Exercise data START
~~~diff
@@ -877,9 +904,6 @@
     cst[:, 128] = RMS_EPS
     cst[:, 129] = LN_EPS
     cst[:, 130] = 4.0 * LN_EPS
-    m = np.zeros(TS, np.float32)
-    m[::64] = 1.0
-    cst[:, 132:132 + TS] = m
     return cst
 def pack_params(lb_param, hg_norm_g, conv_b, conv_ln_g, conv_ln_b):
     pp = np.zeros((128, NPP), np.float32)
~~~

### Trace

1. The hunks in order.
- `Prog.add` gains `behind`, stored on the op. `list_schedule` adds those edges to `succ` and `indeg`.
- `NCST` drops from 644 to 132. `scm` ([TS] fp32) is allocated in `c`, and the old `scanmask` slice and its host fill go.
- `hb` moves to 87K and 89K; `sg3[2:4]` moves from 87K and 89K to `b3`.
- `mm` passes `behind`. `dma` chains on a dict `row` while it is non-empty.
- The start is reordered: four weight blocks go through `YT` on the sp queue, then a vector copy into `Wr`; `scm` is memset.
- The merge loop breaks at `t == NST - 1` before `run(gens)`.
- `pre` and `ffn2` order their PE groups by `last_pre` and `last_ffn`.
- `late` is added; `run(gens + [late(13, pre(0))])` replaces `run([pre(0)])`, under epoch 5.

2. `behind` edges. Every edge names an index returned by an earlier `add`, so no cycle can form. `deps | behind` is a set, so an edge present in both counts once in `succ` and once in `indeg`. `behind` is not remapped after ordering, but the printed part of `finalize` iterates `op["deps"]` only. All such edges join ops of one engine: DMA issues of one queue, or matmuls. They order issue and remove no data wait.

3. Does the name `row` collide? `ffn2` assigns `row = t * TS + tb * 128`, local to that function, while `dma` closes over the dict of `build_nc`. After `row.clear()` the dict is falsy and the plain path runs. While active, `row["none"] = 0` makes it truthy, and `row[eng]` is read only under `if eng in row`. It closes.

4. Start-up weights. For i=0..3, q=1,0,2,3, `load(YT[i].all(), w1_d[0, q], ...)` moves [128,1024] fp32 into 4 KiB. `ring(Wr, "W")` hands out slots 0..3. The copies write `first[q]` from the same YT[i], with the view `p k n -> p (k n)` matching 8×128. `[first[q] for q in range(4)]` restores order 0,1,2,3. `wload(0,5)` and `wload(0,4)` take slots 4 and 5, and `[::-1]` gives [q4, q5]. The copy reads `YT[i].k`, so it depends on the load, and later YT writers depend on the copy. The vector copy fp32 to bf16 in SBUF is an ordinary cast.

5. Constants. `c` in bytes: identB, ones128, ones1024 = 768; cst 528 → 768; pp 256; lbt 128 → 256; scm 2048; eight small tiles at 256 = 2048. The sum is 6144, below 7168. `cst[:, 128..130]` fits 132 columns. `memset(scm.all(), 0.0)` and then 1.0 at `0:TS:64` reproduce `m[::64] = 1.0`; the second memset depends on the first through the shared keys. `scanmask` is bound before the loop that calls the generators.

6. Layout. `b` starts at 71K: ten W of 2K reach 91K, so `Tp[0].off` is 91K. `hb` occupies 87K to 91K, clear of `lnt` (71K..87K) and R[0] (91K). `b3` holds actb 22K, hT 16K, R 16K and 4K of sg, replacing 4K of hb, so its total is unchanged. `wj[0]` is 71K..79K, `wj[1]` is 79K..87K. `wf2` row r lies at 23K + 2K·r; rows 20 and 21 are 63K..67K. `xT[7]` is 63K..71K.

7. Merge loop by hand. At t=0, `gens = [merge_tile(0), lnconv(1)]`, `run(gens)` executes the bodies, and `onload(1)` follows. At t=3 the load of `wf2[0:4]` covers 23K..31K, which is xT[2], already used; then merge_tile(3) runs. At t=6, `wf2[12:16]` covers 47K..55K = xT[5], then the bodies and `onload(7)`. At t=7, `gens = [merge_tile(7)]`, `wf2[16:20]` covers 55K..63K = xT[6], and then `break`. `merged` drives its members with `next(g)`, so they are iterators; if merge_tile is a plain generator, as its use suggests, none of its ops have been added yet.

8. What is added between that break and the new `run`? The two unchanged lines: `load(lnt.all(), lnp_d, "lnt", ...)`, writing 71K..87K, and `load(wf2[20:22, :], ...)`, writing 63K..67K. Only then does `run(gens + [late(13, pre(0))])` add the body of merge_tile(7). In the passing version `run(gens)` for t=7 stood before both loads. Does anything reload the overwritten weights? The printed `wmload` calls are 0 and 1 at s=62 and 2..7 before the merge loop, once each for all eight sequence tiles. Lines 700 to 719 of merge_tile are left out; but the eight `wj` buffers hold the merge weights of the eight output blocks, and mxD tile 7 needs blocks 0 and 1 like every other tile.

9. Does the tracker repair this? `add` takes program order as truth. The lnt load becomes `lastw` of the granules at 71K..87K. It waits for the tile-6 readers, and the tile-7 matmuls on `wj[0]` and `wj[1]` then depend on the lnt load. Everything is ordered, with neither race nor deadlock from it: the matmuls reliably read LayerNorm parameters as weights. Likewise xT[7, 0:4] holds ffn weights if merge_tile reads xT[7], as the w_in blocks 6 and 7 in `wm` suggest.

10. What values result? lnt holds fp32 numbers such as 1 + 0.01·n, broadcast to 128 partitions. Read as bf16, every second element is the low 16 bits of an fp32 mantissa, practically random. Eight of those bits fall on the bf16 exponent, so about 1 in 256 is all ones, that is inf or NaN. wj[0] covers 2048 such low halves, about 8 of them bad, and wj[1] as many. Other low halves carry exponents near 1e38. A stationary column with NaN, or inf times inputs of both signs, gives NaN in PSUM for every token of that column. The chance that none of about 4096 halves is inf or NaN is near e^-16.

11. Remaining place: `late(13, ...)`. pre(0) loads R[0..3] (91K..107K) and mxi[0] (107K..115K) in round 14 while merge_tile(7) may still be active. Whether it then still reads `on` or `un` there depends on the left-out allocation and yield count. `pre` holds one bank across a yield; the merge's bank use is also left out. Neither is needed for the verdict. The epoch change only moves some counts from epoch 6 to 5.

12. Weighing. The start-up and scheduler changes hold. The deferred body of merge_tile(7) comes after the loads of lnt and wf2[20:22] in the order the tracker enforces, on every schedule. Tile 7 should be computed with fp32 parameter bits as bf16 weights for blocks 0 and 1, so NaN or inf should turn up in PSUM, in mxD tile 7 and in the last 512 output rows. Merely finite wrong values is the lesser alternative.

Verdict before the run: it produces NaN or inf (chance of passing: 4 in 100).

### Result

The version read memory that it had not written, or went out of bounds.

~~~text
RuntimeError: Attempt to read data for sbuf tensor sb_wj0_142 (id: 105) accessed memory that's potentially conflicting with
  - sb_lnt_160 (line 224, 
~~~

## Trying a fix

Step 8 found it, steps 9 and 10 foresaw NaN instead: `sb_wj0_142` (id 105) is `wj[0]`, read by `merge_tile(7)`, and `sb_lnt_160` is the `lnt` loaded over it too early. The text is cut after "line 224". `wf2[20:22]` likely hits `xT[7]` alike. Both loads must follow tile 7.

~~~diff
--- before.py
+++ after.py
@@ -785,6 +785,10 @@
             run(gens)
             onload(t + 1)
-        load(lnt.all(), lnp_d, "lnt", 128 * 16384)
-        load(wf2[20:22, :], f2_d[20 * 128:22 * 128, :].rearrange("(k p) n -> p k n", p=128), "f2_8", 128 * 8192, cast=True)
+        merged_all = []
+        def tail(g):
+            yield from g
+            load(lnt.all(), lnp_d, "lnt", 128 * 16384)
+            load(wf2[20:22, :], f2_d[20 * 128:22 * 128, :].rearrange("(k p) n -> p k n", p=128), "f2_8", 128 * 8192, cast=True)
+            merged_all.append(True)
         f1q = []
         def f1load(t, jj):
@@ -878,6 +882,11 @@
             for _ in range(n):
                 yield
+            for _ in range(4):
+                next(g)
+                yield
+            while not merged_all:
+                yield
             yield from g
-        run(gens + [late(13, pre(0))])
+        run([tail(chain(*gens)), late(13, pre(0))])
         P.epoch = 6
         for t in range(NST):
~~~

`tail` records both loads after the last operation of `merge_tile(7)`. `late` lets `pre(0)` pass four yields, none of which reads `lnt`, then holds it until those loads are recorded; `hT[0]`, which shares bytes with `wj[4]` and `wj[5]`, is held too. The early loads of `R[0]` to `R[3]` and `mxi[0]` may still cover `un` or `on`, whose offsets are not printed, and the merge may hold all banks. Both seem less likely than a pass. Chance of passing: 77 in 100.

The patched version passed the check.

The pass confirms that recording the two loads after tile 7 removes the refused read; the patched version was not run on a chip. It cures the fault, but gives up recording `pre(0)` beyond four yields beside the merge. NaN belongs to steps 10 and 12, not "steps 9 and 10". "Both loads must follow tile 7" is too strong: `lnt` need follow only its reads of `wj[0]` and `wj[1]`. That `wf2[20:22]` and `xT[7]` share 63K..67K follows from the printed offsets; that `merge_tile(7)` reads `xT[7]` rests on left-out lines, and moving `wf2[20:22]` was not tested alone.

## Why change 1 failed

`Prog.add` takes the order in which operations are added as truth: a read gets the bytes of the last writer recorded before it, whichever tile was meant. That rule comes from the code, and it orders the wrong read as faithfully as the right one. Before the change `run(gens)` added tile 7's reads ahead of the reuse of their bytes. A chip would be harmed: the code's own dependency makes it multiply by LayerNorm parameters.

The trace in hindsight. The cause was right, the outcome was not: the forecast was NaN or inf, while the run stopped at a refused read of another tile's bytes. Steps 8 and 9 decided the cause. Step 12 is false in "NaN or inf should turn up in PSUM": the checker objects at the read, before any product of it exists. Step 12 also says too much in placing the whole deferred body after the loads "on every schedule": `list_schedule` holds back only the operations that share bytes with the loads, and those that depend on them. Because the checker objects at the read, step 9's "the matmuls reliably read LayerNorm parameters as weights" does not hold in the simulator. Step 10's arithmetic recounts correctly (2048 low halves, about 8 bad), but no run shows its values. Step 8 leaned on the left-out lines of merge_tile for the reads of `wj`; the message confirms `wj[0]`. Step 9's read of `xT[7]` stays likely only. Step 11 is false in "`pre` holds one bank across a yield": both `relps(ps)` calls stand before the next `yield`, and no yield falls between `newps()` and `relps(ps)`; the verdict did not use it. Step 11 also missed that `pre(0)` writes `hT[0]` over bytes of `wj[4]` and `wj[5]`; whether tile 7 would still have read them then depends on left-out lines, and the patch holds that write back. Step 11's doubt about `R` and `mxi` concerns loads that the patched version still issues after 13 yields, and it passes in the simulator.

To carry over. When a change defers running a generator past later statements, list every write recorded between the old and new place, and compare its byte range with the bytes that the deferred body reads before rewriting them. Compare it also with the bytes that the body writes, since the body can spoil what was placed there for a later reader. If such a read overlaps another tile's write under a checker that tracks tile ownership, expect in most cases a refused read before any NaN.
Exercise data END
Exercise objective: Repeat, word for word, the lines from the start of the records to the line that contains "stored on the", both of them included, and no others.

Written solution:
~~~diff
@@ -877,9 +904,6 @@
     cst[:, 128] = RMS_EPS
     cst[:, 129] = LN_EPS
     cst[:, 130] = 4.0 * LN_EPS
-    m = np.zeros(TS, np.float32)
-    m[::64] = 1.0
-    cst[:, 132:132 + TS] = m
     return cst
 def pack_params(lb_param, hg_norm_g, conv_b, conv_ln_g, conv_ln_b):
     pp = np.zeros((128, NPP), np.float32)
~~~

### Trace

1. The hunks in order.
- `Prog.add` gains `behind`, stored on the op. `list_schedule` adds those edges to `succ` and `indeg`.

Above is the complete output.